Material for this exercise:
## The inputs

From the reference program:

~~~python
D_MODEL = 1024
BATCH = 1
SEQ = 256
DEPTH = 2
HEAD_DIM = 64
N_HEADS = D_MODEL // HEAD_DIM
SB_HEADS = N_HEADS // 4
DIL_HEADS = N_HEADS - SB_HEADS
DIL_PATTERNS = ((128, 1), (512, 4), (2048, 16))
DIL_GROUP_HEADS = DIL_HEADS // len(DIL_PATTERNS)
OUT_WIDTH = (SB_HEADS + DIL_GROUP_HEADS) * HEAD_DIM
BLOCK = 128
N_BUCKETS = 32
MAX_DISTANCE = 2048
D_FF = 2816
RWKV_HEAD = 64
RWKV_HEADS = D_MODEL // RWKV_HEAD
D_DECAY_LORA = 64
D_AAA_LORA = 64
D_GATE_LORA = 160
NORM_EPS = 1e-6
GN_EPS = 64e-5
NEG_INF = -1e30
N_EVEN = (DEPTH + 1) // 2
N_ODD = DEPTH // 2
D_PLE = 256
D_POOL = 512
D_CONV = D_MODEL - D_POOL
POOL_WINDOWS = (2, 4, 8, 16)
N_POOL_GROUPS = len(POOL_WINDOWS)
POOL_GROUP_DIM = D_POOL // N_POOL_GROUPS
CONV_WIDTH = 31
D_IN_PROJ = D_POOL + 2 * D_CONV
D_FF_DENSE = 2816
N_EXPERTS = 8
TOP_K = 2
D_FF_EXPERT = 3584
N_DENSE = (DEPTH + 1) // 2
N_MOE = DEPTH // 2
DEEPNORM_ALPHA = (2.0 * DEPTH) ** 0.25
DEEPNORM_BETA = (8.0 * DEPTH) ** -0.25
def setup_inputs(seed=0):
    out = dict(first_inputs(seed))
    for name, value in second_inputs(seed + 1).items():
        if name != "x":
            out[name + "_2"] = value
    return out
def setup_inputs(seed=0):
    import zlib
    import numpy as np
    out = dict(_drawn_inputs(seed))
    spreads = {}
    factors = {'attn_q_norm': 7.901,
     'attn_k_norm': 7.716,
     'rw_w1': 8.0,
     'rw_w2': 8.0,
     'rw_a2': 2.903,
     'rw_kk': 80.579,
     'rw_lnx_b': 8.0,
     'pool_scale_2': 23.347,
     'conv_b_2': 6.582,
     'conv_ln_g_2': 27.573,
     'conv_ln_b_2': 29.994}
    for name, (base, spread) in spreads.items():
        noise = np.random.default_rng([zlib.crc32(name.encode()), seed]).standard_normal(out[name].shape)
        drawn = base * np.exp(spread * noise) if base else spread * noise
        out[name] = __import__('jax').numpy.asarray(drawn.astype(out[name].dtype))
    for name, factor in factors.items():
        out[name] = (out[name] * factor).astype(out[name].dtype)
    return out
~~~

What is expected: Restate the data word for word.

Exercise answer:
## The inputs

From the reference program:

~~~python
D_MODEL = 1024
BATCH = 1
SEQ = 256
DEPTH = 2
HEAD_DIM = 64
N_HEADS = D_MODEL // HEAD_DIM
SB_HEADS = N_HEADS // 4
DIL_HEADS = N_HEADS - SB_HEADS
DIL_PATTERNS = ((128, 1), (512, 4), (2048, 16))
DIL_GROUP_HEADS = DIL_HEADS // len(DIL_PATTERNS)
OUT_WIDTH = (SB_HEADS + DIL_GROUP_HEADS) * HEAD_DIM
BLOCK = 128
N_BUCKETS = 32
MAX_DISTANCE = 2048
D_FF = 2816
RWKV_HEAD = 64
RWKV_HEADS = D_MODEL // RWKV_HEAD
D_DECAY_LORA = 64
D_AAA_LORA = 64
D_GATE_LORA = 160
NORM_EPS = 1e-6
GN_EPS = 64e-5
NEG_INF = -1e30
N_EVEN = (DEPTH + 1) // 2
N_ODD = DEPTH // 2
D_PLE = 256
D_POOL = 512
D_CONV = D_MODEL - D_POOL
POOL_WINDOWS = (2, 4, 8, 16)
N_POOL_GROUPS = len(POOL_WINDOWS)
POOL_GROUP_DIM = D_POOL // N_POOL_GROUPS
CONV_WIDTH = 31
D_IN_PROJ = D_POOL + 2 * D_CONV
D_FF_DENSE = 2816
N_EXPERTS = 8
TOP_K = 2
D_FF_EXPERT = 3584
N_DENSE = (DEPTH + 1) // 2
N_MOE = DEPTH // 2
DEEPNORM_ALPHA = (2.0 * DEPTH) ** 0.25
DEEPNORM_BETA = (8.0 * DEPTH) ** -0.25
def setup_inputs(seed=0):
    out = dict(first_inputs(seed))
    for name, value in second_inputs(seed + 1).items():
        if name != "x":
            out[name + "_2"] = value
    return out
def setup_inputs(seed=0):
    import zlib
    import numpy as np
    out = dict(_drawn_inputs(seed))
    spreads = {}
    factors = {'attn_q_norm': 7.901,
     'attn_k_norm': 7.716,
     'rw_w1': 8.0,
     'rw_w2': 8.0,
     'rw_a2': 2.903,
     'rw_kk': 80.579,
     'rw_lnx_b': 8.0,
     'pool_scale_2': 23.347,
     'conv_b_2': 6.582,
     'conv_ln_g_2': 27.573,
     'conv_ln_b_2': 29.994}
    for name, (base, spread) in spreads.items():
        noise = np.random.default_rng([zlib.crc32(name.encode()), seed]).standard_normal(out[name].shape)
        drawn = base * np.exp(spread * noise) if base else spread * noise
        out[name] = __import__('jax').numpy.asarray(drawn.astype(out[name].dtype))
    for name, factor in factors.items():
        out[name] = (out[name] * factor).astype(out[name].dtype)
    return out
~~~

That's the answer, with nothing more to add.